:: Source information ::

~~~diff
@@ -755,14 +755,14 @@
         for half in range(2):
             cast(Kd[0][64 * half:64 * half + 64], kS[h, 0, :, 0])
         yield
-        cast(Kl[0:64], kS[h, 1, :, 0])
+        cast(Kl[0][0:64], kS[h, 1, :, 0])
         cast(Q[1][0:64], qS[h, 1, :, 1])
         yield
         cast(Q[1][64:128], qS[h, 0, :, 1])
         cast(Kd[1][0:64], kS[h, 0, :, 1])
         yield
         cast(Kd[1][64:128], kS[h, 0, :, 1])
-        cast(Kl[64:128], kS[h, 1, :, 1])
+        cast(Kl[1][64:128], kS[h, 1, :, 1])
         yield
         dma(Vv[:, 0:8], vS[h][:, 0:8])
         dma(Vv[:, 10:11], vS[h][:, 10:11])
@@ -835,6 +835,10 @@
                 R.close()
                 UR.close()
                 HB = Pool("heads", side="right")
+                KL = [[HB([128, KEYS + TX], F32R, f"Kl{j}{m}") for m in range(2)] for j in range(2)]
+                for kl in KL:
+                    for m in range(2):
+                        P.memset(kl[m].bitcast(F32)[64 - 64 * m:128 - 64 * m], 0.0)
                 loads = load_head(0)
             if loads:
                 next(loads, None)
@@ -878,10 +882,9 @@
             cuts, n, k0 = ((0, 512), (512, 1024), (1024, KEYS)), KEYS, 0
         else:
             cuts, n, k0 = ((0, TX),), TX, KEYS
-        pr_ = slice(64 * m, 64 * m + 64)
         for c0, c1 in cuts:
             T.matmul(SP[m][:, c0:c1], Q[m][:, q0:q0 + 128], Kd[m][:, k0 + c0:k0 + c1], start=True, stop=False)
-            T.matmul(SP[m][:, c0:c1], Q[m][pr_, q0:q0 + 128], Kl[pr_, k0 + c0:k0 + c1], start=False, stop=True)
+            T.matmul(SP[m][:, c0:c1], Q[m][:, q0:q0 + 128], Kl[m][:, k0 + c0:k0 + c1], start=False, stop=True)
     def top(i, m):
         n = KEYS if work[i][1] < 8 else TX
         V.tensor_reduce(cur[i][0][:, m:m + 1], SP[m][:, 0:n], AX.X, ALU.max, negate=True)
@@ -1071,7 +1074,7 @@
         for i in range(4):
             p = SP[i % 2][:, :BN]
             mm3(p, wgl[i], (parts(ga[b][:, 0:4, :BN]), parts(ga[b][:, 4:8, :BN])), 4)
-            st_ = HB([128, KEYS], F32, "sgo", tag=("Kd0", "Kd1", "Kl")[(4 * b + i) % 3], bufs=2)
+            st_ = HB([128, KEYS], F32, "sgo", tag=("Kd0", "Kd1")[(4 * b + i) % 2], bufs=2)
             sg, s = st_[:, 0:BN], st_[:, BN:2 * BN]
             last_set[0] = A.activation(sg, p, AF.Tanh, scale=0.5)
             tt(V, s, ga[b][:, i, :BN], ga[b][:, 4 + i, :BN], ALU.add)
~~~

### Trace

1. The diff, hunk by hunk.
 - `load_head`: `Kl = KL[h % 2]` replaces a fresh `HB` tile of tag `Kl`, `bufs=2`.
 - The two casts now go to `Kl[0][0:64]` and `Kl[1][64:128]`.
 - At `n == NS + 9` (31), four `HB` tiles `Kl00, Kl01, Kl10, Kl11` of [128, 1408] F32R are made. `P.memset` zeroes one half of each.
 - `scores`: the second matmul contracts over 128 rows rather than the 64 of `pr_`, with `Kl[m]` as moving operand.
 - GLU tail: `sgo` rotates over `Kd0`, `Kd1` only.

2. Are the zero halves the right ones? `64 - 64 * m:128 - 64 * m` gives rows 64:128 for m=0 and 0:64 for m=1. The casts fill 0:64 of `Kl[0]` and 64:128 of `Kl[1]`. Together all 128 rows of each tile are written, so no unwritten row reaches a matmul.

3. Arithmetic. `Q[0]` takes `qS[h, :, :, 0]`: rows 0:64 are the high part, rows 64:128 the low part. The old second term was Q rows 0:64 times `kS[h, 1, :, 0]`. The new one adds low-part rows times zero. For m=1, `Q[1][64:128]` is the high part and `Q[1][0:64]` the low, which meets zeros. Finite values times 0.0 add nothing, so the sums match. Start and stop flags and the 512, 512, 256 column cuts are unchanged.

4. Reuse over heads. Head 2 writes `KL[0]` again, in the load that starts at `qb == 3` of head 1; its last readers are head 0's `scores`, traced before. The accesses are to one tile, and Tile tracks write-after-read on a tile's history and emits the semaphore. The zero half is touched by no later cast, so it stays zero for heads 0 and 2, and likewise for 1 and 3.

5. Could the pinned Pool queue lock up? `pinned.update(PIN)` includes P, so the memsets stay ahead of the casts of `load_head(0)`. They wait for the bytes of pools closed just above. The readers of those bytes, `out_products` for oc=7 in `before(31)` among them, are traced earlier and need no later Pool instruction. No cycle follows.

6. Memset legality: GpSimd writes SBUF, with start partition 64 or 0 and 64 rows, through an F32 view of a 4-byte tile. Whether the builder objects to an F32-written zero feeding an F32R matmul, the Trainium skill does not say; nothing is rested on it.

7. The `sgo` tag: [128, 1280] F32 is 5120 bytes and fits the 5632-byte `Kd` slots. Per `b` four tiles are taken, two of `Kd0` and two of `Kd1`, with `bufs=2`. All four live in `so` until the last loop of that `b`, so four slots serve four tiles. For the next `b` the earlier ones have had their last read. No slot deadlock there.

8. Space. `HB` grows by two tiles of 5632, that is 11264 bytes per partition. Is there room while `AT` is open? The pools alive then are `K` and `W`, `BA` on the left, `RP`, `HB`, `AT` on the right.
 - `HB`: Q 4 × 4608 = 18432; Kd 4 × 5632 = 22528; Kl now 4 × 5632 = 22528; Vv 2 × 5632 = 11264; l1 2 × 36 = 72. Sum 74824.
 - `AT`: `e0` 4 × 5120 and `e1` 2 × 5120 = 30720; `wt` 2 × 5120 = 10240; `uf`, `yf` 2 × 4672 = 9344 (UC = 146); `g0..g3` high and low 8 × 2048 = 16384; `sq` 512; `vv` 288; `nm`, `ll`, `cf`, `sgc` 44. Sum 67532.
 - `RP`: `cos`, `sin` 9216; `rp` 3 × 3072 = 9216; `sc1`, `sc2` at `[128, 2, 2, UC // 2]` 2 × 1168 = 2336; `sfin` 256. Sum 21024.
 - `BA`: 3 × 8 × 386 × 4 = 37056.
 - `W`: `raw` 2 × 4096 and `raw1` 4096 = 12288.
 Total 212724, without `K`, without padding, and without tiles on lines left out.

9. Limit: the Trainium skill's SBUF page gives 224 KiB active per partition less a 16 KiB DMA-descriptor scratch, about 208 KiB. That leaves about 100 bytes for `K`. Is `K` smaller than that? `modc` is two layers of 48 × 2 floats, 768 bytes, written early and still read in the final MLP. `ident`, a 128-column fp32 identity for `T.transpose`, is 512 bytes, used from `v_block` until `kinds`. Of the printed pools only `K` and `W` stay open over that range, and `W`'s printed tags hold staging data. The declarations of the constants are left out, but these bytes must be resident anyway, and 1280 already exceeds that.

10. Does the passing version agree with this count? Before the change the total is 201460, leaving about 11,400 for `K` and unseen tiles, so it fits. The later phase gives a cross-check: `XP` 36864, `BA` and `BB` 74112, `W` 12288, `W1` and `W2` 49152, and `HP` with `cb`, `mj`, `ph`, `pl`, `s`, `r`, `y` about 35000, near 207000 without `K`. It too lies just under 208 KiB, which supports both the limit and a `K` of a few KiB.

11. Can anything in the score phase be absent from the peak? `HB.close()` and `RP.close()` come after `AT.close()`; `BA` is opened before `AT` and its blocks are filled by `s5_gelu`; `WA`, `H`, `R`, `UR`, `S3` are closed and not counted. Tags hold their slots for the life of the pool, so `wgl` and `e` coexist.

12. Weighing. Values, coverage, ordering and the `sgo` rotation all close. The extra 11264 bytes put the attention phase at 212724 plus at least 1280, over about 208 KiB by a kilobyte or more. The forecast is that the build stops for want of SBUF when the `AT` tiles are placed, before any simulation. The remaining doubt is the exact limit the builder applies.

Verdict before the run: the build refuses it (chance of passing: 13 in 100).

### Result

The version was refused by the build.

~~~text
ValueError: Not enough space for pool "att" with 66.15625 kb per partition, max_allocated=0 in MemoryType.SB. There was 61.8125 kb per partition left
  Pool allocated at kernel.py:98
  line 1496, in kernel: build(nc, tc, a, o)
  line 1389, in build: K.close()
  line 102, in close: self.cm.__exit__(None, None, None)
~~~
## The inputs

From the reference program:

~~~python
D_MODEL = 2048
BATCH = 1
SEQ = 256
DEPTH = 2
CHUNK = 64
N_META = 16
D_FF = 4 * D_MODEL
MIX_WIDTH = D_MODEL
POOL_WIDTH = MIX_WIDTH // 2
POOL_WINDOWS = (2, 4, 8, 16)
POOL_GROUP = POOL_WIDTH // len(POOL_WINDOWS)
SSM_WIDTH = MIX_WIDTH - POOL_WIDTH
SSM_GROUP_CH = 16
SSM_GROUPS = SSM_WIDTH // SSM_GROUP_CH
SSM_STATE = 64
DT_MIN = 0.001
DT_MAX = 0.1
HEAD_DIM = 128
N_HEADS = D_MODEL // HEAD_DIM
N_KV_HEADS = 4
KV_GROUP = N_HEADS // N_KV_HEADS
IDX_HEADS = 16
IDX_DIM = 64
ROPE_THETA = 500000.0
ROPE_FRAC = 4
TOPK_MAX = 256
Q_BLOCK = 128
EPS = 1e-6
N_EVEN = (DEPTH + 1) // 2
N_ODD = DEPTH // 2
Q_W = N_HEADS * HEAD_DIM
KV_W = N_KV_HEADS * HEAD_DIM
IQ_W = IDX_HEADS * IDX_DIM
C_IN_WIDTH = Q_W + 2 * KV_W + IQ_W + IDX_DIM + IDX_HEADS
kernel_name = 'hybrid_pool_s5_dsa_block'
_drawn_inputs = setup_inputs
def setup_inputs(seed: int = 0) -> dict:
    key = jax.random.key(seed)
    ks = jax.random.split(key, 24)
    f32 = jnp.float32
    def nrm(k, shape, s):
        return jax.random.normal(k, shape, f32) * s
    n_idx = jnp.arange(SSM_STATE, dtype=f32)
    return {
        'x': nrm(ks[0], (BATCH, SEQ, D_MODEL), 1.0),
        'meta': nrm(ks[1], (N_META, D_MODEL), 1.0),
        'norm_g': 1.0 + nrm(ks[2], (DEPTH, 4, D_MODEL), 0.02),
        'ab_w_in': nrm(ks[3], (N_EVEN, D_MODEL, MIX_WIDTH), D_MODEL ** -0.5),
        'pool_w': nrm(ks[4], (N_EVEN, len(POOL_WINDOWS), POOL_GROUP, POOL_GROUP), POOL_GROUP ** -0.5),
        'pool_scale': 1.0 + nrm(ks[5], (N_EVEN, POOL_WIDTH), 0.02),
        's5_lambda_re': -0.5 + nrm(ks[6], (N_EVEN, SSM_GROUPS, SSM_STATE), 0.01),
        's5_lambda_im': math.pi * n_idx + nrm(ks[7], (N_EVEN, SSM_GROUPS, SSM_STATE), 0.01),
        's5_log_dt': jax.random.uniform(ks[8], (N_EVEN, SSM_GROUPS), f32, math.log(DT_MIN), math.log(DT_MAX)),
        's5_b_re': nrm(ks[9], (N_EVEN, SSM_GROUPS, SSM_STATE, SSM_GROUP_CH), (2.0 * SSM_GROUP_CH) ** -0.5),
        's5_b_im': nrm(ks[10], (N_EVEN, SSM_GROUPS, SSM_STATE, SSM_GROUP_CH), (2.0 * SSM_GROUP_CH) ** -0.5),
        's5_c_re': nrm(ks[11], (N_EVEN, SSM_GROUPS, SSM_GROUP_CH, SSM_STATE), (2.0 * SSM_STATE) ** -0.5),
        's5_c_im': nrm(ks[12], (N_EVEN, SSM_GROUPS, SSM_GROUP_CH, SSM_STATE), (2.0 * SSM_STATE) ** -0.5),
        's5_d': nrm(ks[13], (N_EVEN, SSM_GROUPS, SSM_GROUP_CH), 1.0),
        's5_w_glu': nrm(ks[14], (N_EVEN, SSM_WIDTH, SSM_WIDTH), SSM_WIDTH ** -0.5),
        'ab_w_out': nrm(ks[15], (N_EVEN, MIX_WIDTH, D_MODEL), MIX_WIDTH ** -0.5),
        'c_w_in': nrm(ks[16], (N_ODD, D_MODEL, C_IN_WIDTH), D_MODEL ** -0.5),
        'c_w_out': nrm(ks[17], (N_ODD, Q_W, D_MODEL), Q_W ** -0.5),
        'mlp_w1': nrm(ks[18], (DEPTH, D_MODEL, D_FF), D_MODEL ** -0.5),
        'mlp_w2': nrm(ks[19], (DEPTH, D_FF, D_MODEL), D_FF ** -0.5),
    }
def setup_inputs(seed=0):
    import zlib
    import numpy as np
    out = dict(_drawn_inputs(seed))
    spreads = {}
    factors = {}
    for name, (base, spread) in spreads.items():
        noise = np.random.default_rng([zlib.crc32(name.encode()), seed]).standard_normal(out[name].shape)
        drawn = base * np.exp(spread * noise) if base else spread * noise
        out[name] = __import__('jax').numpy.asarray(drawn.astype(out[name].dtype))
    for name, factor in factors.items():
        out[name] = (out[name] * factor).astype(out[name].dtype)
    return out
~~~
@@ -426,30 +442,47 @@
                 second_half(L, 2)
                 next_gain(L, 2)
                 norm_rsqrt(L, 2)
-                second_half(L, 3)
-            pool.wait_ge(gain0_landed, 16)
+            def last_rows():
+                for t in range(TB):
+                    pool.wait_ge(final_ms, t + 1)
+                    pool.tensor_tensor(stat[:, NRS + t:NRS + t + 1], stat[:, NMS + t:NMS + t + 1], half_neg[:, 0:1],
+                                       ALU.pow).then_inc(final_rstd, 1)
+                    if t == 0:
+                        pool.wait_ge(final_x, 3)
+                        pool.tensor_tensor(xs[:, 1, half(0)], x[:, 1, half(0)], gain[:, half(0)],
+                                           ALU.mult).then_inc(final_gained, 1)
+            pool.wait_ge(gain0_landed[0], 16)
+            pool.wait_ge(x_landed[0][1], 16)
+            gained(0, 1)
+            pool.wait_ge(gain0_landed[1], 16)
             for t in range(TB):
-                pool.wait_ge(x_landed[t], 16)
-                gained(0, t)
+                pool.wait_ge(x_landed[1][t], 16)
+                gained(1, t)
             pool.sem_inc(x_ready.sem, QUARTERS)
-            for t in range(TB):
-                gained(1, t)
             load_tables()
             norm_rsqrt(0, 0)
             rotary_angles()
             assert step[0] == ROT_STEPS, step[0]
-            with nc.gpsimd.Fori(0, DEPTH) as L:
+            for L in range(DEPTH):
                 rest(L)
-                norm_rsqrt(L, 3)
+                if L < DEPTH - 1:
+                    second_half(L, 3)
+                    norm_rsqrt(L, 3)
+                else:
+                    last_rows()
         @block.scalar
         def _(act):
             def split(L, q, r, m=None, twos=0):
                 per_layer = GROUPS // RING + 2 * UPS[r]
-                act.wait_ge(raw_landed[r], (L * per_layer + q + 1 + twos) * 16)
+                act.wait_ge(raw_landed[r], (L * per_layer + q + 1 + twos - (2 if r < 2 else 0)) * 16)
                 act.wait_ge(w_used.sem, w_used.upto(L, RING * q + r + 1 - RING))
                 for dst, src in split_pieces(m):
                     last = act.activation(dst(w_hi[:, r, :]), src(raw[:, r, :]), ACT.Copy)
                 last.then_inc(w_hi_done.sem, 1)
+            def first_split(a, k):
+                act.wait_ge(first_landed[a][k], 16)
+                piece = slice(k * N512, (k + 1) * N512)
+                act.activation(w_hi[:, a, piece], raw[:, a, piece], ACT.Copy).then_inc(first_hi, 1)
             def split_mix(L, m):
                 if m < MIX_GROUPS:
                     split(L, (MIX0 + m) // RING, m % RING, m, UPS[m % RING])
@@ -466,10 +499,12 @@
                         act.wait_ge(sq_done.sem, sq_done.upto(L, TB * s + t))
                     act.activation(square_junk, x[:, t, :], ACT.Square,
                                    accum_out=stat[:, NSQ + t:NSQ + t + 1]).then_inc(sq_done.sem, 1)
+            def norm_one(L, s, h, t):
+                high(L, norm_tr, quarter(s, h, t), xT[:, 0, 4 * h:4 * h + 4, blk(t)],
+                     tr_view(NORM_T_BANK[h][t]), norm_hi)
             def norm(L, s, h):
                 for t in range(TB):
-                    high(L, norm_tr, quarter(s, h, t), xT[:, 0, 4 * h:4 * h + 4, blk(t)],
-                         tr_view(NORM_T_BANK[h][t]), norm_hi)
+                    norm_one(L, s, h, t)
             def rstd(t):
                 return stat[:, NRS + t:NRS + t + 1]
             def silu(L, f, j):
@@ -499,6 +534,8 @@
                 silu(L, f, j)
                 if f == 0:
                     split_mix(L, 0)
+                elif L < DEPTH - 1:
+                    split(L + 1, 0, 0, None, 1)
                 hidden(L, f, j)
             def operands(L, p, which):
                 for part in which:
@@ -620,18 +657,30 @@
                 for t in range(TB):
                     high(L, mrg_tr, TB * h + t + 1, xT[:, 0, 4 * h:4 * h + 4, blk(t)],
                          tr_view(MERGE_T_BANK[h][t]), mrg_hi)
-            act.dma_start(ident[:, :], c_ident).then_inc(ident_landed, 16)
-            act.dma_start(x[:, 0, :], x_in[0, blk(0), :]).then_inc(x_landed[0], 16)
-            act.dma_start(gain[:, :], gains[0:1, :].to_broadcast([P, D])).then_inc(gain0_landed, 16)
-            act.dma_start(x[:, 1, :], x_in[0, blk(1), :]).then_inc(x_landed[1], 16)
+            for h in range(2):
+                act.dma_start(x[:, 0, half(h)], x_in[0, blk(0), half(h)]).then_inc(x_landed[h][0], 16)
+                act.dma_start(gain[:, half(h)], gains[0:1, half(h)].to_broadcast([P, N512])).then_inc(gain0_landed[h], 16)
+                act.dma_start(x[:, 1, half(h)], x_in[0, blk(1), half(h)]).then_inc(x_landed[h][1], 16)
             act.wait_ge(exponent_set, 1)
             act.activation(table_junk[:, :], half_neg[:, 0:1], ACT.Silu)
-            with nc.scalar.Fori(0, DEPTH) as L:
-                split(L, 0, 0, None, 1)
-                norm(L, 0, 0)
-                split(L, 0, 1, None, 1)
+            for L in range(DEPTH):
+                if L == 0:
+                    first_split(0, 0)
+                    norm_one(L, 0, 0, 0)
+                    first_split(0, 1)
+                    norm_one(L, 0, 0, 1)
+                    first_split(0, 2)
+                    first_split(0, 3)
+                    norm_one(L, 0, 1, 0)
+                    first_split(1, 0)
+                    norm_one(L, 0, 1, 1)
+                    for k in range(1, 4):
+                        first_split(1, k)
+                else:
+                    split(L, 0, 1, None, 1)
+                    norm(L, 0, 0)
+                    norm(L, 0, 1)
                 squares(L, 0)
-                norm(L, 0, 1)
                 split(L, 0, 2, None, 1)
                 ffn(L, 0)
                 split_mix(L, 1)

:::

• **Task to carry out**
Find how many lines above include "scores", then write only that count.

• **Solution below**
2